## EXERCISE PROMPT
Every line below between the line holding "q c n -> p q" and the line holding "# ... lines 241 to 247 stand in the diff", inclusive, should be repeated exactly, and all other lines omitted.

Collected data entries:

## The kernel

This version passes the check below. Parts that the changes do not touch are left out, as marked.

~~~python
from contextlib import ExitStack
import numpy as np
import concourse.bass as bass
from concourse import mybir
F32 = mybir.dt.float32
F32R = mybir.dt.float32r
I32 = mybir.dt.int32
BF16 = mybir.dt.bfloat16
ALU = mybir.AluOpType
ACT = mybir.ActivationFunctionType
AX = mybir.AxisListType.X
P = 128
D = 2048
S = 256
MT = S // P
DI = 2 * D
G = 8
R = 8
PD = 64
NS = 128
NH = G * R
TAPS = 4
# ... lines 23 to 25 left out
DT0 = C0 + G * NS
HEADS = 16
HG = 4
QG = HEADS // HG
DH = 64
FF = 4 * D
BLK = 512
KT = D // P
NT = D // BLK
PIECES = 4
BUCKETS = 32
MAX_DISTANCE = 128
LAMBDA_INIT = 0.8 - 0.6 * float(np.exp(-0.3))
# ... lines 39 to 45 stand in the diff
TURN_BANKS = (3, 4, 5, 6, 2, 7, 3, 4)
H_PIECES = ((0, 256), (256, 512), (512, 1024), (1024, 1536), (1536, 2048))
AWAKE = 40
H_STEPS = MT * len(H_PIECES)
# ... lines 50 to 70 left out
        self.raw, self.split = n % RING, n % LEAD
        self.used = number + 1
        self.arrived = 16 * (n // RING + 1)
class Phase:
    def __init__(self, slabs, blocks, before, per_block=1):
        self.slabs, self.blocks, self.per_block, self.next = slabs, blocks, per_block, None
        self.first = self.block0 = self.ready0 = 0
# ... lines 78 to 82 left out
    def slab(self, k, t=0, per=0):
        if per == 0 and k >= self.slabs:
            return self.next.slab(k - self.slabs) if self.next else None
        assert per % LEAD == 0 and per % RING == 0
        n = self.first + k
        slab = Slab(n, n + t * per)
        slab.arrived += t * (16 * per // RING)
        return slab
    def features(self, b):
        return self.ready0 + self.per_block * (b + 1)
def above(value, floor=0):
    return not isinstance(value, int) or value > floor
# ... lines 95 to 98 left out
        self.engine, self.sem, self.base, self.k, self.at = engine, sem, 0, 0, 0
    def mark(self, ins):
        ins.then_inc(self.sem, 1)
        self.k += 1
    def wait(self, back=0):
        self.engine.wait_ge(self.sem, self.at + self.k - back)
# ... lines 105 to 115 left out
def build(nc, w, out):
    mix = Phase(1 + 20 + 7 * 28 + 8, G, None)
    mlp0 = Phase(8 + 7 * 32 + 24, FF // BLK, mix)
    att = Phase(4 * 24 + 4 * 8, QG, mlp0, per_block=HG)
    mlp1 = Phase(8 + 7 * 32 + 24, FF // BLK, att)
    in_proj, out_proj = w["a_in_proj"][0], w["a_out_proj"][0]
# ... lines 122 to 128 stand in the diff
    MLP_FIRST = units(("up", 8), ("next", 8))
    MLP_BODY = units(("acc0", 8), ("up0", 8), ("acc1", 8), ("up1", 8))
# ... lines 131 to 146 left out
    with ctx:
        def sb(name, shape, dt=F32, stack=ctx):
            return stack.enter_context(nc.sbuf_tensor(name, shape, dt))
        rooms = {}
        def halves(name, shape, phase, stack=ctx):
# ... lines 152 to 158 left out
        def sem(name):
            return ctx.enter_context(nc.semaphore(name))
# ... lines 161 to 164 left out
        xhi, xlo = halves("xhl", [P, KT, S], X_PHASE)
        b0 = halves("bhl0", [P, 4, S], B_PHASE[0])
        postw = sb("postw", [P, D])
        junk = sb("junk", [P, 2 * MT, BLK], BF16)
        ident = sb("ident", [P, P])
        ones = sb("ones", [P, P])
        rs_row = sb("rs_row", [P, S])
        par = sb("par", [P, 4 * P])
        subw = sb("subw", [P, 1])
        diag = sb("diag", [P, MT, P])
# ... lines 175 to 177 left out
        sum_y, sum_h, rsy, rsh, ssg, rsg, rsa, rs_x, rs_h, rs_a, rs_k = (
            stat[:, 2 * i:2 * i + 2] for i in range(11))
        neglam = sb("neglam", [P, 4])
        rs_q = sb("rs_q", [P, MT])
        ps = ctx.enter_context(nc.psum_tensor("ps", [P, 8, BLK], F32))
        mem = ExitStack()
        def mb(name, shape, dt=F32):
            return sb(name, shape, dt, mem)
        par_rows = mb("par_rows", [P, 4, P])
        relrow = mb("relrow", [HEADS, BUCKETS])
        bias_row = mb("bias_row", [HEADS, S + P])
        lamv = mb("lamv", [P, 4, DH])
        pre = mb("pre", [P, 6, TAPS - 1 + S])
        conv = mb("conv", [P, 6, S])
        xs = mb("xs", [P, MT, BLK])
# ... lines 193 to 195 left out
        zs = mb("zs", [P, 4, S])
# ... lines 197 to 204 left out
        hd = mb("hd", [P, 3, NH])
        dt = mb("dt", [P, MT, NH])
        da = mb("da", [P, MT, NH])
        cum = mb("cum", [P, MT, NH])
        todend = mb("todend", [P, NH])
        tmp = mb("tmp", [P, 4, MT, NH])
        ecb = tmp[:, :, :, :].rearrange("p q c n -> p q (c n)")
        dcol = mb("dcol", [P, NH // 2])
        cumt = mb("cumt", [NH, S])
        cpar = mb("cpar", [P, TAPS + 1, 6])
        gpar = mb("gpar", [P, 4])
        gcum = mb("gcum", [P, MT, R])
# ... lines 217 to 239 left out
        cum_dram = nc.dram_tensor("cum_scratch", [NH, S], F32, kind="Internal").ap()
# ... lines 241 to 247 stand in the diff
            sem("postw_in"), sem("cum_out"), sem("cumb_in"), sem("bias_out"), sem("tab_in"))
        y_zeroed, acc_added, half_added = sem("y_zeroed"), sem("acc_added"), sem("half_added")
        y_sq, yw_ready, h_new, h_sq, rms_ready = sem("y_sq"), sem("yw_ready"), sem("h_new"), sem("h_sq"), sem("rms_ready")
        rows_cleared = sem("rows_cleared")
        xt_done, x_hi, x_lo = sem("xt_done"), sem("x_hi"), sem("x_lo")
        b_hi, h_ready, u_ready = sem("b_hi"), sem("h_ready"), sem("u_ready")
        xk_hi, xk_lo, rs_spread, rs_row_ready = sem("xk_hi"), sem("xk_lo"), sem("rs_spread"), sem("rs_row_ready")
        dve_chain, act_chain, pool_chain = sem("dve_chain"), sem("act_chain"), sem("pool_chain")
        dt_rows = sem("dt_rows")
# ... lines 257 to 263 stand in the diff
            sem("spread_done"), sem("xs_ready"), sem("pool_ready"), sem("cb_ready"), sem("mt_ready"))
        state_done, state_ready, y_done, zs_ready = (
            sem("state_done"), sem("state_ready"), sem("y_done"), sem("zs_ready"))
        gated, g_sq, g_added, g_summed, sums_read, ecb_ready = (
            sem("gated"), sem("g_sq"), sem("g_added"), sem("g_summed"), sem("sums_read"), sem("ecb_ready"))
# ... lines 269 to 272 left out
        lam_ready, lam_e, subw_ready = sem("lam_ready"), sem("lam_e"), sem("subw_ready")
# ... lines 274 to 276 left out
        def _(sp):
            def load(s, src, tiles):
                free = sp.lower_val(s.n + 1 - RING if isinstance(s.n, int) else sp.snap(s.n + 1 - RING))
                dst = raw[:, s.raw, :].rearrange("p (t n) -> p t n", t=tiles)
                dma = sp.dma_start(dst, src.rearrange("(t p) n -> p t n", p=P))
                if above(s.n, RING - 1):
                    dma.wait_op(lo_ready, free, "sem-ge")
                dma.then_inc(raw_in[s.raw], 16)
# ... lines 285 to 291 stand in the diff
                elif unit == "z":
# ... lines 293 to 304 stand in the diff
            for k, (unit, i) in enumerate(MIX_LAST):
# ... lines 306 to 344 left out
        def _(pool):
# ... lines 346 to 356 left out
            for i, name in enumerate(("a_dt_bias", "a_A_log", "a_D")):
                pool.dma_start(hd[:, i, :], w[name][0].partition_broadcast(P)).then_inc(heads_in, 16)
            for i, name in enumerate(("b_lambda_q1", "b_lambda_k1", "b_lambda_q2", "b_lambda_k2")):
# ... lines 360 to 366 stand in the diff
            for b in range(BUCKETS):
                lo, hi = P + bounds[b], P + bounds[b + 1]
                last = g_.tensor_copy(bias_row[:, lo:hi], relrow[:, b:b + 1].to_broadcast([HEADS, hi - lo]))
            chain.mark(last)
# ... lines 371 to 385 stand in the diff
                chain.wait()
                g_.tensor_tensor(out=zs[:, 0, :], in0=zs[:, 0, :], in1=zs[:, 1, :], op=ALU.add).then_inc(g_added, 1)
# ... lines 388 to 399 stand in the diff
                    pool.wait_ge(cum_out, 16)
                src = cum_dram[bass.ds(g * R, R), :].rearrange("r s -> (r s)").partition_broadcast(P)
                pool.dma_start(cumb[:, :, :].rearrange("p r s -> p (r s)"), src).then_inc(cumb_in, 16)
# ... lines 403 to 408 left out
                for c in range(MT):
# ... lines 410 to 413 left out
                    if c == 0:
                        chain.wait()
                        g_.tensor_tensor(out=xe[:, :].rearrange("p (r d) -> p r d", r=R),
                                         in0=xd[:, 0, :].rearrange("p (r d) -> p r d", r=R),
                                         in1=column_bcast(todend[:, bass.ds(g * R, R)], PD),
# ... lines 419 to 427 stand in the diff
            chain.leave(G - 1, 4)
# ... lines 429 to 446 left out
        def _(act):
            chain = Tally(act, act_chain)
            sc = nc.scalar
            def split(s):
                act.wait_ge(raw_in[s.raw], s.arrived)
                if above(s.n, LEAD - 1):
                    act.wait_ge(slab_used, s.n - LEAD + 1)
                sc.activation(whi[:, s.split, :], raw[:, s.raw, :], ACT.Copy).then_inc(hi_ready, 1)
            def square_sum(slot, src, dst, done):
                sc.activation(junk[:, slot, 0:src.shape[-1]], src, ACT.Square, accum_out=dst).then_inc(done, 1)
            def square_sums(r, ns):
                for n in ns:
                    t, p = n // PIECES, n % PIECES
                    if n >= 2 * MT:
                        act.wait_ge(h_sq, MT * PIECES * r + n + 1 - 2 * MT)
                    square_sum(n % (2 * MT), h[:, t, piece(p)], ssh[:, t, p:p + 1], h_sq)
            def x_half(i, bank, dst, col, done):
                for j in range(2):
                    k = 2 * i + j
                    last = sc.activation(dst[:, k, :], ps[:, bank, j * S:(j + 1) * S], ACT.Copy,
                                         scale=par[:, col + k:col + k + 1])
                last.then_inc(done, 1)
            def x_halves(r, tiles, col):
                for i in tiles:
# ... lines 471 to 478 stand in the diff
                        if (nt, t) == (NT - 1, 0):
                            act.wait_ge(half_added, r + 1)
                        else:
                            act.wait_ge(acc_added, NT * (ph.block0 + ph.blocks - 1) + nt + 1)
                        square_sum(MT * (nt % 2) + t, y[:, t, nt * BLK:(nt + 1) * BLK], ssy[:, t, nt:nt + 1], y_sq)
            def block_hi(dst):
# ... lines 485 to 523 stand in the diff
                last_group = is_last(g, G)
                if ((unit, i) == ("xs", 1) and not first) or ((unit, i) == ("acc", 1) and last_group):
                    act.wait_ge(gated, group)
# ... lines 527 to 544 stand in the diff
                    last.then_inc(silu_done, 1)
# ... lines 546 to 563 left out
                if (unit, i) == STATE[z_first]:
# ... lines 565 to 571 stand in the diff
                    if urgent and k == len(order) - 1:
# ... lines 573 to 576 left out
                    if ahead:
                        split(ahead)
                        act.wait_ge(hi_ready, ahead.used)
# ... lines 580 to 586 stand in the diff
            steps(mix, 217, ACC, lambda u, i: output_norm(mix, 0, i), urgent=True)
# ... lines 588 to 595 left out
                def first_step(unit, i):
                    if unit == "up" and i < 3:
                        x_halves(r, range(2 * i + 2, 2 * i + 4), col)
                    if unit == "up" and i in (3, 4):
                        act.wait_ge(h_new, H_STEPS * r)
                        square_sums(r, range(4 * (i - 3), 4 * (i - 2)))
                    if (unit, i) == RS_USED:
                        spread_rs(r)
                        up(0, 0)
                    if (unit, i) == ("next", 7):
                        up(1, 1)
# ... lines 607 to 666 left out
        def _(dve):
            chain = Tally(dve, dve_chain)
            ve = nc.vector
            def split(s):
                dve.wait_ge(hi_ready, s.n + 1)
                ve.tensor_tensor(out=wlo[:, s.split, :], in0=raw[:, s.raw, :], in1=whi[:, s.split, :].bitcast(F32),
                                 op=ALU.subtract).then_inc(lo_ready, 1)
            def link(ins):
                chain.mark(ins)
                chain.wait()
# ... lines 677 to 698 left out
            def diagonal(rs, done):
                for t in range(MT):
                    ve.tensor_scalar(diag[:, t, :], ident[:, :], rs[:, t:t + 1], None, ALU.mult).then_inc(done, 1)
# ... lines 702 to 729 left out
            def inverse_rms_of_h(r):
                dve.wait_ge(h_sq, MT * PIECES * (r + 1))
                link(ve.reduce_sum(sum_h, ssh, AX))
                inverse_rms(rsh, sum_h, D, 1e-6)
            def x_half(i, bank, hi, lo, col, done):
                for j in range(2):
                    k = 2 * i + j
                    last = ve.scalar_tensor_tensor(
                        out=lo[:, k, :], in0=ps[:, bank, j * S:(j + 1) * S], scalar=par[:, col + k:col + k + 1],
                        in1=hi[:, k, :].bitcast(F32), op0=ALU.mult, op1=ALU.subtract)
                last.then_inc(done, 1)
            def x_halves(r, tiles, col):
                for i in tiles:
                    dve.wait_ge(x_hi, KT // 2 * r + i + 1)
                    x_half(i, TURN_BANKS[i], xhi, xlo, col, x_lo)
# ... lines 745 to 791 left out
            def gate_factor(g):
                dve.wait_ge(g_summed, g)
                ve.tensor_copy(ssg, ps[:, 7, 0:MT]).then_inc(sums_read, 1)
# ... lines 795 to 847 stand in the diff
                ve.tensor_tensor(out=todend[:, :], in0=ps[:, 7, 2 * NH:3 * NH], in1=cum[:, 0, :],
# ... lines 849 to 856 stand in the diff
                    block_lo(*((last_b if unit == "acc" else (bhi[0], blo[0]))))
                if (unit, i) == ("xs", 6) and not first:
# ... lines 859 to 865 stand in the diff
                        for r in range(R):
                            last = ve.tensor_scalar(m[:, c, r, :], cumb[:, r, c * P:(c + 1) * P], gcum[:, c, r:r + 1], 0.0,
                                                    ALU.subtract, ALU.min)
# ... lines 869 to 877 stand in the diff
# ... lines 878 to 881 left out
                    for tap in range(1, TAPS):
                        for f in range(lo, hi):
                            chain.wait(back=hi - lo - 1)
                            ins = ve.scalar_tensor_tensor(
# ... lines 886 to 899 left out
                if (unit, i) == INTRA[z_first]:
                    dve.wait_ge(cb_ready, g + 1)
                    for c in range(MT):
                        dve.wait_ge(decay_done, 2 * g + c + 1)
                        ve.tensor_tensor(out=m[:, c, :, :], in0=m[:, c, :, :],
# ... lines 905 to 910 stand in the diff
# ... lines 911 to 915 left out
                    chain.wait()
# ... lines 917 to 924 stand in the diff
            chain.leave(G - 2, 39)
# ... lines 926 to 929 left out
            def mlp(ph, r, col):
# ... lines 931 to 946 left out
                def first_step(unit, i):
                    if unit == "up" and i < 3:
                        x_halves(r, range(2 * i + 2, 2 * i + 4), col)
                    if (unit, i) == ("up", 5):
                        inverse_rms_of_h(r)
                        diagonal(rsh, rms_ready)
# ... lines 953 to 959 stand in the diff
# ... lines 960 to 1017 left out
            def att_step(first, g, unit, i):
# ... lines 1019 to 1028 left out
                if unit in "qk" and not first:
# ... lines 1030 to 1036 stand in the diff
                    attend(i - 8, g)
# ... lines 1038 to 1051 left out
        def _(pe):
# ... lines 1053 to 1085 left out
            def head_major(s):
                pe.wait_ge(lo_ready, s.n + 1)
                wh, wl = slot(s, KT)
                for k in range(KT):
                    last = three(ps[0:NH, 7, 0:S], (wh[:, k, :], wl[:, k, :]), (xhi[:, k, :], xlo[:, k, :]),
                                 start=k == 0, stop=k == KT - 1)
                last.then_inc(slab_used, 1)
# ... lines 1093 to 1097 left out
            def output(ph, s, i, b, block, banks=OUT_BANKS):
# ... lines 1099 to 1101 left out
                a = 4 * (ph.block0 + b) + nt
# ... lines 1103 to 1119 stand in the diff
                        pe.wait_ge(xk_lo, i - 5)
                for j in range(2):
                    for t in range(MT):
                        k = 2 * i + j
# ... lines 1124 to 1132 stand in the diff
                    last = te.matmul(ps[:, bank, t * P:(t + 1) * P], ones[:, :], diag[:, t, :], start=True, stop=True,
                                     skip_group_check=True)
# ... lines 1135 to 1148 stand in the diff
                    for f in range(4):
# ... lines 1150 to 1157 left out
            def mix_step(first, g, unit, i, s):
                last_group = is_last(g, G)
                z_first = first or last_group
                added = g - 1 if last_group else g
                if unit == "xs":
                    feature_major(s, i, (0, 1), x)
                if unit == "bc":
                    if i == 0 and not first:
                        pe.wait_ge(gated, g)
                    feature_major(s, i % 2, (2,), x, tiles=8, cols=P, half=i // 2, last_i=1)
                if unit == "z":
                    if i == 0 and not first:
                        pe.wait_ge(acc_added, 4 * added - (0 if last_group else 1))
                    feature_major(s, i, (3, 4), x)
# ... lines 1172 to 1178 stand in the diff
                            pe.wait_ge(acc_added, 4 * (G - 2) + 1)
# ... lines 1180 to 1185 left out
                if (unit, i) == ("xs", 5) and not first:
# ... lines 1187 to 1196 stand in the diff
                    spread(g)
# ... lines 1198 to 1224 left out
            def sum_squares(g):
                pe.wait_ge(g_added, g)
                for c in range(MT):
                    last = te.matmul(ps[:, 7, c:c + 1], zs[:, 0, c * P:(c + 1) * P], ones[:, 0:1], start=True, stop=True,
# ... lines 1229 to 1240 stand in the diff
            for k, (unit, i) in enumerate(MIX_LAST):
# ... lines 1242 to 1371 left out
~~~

## EXERCISE ANSWER
        ecb = tmp[:, :, :, :].rearrange("p q c n -> p q (c n)")
        dcol = mb("dcol", [P, NH // 2])
        cumt = mb("cumt", [NH, S])
        cpar = mb("cpar", [P, TAPS + 1, 6])
        gpar = mb("gpar", [P, 4])
        gcum = mb("gcum", [P, MT, R])
# ... lines 217 to 239 left out
        cum_dram = nc.dram_tensor("cum_scratch", [NH, S], F32, kind="Internal").ap()
# ... lines 241 to 247 stand in the diff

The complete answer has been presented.